# Exercise description:
Read through the listing, and wherever a line holds the word "bufs", return it.
⟨
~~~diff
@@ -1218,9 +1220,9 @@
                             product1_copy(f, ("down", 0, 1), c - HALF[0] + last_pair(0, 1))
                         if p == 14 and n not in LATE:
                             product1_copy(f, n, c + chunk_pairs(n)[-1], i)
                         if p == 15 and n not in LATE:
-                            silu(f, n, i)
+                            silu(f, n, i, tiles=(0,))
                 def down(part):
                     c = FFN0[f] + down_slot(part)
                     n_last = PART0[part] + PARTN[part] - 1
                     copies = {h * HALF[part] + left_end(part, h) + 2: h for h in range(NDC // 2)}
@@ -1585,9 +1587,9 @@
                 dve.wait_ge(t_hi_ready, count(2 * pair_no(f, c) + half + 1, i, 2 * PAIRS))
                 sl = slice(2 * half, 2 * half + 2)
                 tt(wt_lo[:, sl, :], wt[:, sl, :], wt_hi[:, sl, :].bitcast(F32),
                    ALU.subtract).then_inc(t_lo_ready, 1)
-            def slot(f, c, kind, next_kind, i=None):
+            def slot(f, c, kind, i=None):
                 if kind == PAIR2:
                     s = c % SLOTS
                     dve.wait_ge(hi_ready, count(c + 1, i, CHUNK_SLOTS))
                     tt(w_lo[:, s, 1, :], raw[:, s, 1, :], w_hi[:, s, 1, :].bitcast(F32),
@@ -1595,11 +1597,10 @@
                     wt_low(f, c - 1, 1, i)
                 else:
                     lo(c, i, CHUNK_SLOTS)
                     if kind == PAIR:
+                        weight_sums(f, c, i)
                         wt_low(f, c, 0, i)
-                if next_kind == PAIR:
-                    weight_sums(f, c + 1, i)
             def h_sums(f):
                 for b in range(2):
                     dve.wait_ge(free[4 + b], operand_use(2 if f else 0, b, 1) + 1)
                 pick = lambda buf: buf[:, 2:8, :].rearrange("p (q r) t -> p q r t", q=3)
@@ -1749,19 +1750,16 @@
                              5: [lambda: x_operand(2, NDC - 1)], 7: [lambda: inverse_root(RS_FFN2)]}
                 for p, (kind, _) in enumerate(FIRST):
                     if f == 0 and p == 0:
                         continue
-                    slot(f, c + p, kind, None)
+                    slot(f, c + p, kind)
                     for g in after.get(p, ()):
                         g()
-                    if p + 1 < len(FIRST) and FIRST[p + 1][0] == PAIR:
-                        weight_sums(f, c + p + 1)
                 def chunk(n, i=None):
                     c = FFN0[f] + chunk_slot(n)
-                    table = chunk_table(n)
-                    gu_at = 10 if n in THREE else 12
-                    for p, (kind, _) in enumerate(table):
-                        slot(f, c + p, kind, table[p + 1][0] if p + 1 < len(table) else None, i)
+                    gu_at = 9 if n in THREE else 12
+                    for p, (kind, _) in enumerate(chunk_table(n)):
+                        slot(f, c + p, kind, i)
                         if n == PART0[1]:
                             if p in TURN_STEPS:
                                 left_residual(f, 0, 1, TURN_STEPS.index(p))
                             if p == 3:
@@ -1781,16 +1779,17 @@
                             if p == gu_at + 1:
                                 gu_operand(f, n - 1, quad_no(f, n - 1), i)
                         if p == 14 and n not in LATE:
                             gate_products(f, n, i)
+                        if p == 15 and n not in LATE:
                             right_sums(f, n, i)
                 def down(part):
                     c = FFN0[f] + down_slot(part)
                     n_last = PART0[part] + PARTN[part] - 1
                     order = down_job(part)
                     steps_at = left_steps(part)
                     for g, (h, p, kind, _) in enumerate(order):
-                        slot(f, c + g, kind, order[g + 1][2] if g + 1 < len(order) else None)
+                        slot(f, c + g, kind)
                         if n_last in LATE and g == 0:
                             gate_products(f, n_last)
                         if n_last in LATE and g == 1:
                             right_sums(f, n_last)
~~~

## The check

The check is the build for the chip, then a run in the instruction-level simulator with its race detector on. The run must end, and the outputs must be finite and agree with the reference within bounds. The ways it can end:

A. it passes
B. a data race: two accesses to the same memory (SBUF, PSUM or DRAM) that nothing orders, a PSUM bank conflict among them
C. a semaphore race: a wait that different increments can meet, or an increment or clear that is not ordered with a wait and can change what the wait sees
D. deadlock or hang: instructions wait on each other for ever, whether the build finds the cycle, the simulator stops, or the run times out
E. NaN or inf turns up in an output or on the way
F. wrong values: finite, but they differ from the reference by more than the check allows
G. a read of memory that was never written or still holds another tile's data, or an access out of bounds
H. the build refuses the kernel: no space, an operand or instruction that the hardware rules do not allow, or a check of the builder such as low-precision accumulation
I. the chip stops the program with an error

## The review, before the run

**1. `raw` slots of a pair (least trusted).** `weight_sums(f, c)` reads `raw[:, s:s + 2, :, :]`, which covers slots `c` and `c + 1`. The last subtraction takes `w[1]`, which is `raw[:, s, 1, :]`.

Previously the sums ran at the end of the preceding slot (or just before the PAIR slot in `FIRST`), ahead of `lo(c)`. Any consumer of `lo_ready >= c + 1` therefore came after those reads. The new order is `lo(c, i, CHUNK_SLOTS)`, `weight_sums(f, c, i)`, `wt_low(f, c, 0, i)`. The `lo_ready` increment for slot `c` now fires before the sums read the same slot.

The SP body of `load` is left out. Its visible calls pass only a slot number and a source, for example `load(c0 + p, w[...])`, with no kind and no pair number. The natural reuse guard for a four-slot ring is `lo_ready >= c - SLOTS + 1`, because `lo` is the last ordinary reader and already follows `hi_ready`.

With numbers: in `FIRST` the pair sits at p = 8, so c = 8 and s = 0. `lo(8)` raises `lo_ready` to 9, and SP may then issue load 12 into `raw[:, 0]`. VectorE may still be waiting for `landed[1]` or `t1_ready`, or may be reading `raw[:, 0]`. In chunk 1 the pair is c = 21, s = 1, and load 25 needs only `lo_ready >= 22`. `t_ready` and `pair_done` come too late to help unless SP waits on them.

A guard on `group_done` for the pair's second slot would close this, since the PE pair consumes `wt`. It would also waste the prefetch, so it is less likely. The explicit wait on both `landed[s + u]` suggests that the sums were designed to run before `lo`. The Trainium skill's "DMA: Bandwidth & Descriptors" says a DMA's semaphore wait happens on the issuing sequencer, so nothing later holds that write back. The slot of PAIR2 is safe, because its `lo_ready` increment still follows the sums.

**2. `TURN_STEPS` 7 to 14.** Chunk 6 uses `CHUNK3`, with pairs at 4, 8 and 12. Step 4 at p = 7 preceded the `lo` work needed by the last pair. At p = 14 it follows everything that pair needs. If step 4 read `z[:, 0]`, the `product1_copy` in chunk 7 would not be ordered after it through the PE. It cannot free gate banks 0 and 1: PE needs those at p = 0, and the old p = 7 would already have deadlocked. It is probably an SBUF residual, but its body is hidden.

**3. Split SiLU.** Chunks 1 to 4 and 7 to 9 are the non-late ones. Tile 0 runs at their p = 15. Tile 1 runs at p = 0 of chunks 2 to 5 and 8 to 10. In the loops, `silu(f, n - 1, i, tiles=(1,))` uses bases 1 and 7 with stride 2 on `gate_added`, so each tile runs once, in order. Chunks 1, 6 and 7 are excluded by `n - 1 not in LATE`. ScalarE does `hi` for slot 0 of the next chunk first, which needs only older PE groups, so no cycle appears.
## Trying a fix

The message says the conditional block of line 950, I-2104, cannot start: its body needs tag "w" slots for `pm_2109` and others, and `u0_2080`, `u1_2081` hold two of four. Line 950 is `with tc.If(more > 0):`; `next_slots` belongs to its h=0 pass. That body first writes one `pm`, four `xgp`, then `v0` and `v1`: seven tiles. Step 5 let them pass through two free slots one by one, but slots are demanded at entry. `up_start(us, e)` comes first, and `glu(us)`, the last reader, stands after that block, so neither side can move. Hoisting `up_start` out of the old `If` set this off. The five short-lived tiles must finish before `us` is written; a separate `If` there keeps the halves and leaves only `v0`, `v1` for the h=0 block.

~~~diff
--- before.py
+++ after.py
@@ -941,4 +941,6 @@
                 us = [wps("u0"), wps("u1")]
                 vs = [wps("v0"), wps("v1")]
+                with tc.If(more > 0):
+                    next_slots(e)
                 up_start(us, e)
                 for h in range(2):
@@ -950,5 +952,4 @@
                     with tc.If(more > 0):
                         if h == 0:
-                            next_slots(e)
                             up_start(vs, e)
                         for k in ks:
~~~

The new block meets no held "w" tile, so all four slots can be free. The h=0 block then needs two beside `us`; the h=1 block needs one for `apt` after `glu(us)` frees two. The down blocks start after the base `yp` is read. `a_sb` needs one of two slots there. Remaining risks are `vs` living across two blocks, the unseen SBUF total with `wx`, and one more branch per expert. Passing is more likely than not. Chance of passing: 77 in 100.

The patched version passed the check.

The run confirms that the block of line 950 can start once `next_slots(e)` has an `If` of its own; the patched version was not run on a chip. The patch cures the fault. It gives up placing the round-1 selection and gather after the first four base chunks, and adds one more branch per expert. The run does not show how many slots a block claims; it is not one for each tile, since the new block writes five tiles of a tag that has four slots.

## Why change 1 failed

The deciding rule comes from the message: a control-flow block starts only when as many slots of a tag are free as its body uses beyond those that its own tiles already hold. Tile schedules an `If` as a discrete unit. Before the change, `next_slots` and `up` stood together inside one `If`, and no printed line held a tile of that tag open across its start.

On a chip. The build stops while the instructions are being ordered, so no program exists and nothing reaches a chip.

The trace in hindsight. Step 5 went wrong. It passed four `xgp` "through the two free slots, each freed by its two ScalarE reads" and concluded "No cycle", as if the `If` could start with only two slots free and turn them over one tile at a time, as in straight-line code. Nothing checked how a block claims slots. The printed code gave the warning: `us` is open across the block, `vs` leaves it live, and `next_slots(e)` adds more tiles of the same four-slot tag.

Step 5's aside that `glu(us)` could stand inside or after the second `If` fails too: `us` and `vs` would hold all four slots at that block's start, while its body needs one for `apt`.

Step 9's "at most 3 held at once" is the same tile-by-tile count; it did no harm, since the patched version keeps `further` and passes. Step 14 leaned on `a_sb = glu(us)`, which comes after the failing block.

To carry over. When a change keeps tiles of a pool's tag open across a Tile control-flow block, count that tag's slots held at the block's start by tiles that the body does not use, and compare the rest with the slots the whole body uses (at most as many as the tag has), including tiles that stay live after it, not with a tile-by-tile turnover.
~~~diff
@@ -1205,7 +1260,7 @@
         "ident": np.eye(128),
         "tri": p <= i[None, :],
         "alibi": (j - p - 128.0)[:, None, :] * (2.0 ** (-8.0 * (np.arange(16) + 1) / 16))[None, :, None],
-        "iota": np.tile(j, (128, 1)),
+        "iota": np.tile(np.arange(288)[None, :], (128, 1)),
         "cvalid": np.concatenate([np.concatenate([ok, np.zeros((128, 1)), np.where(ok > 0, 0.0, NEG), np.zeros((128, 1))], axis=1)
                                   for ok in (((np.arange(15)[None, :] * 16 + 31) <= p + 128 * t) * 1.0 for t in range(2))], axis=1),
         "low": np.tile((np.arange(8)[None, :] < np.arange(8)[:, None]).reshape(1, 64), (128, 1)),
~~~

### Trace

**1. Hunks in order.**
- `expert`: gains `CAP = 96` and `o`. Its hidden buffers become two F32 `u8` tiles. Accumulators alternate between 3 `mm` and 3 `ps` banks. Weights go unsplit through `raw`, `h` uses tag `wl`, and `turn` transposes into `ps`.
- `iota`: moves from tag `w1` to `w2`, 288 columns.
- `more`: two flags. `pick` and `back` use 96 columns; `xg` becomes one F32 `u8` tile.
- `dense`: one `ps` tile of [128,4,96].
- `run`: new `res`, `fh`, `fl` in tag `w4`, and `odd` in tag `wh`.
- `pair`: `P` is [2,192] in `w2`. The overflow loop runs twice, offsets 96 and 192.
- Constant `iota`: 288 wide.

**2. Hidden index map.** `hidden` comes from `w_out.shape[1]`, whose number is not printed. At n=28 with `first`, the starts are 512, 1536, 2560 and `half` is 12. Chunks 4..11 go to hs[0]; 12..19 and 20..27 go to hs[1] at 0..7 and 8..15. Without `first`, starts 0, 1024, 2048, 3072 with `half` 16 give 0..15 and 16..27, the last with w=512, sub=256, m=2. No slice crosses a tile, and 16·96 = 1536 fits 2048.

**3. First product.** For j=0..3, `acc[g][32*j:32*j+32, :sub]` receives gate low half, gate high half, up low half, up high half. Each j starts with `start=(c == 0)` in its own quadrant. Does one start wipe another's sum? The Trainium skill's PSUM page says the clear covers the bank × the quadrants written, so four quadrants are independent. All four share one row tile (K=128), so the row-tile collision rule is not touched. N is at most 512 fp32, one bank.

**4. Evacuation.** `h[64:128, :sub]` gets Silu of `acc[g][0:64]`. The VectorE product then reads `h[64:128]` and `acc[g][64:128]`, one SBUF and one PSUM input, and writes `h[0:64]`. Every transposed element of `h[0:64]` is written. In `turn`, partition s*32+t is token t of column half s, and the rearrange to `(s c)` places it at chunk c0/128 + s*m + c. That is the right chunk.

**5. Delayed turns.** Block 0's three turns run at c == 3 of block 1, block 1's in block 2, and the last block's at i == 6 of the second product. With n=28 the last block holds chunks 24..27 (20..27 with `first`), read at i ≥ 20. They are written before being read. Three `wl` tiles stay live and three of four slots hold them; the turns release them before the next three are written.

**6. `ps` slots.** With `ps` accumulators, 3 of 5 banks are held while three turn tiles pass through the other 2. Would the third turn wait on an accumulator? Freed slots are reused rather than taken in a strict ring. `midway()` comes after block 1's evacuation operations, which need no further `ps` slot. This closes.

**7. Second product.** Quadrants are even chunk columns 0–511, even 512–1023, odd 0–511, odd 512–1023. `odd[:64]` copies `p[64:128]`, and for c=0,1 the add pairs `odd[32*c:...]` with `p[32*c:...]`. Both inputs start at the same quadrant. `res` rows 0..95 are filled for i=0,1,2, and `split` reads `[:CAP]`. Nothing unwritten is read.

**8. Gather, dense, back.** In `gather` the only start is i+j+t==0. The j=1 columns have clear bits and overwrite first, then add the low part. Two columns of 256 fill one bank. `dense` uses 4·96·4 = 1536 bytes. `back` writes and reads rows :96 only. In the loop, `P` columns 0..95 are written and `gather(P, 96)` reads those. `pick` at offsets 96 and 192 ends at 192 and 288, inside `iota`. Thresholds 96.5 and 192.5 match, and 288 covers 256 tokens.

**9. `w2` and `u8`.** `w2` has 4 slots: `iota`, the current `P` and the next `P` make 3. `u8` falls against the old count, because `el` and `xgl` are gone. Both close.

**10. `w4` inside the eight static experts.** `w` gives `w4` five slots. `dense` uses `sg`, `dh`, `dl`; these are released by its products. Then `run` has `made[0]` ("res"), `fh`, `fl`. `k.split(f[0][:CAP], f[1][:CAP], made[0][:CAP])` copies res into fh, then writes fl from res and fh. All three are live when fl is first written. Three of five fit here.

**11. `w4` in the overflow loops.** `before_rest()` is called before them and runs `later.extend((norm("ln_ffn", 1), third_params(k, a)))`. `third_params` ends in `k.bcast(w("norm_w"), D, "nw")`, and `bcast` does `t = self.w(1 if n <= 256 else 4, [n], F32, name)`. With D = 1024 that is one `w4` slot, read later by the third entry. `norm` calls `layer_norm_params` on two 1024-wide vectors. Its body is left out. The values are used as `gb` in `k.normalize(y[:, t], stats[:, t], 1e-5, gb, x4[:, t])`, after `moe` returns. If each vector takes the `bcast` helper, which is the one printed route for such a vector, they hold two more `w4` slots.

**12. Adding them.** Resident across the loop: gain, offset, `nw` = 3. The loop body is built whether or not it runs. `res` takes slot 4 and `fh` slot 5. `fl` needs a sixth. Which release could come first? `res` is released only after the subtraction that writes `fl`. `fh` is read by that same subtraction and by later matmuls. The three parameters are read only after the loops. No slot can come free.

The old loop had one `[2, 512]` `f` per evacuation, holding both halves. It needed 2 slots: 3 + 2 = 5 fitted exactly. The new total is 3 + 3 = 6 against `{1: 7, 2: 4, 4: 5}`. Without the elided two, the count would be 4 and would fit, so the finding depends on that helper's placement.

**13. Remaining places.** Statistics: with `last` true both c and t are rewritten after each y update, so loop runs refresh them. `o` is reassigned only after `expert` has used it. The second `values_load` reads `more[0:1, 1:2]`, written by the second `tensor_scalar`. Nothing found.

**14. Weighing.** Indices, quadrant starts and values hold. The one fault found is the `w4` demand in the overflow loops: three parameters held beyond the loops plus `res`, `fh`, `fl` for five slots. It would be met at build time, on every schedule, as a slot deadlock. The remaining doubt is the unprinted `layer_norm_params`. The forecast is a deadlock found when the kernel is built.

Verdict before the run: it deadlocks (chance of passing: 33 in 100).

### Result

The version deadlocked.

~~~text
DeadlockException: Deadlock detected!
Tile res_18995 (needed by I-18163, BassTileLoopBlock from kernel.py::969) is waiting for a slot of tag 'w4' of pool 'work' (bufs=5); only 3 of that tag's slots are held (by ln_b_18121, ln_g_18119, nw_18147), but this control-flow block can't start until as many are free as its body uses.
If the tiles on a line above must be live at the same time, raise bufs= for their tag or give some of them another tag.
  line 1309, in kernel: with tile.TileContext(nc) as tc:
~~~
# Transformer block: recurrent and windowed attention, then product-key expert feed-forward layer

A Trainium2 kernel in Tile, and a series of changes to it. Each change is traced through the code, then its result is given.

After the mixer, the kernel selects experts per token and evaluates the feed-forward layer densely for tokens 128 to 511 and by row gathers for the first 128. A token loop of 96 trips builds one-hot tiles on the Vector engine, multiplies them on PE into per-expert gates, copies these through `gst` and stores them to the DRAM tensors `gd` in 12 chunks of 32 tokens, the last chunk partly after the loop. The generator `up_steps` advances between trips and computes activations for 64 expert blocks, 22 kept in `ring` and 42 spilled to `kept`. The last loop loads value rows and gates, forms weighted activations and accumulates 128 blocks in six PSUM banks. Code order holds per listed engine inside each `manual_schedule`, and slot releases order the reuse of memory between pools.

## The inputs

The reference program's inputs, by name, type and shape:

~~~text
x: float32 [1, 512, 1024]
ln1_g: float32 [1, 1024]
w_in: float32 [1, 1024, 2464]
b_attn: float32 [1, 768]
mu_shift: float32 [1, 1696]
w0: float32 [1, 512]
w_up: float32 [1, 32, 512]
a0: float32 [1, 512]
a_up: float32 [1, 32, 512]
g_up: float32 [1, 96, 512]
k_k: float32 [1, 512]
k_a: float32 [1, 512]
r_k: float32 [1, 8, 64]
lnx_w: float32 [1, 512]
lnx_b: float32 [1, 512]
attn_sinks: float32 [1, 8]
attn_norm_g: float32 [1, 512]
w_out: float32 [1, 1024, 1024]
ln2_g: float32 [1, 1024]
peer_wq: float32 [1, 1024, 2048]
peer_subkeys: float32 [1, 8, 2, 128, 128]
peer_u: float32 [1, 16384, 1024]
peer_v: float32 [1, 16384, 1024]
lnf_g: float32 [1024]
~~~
⟩
# Exercise solution:
Tile res_18995 (needed by I-18163, BassTileLoopBlock from kernel.py::969) is waiting for a slot of tag 'w4' of pool 'work' (bufs=5); only 3 of that tag's slots are held (by ln_b_18121, ln_g_18119, nw_18147), but this control-flow block can't start until as many are free as its body uses.
If the tiles on a line above must be live at the same time, raise bufs= for their tag or give some of them another tag.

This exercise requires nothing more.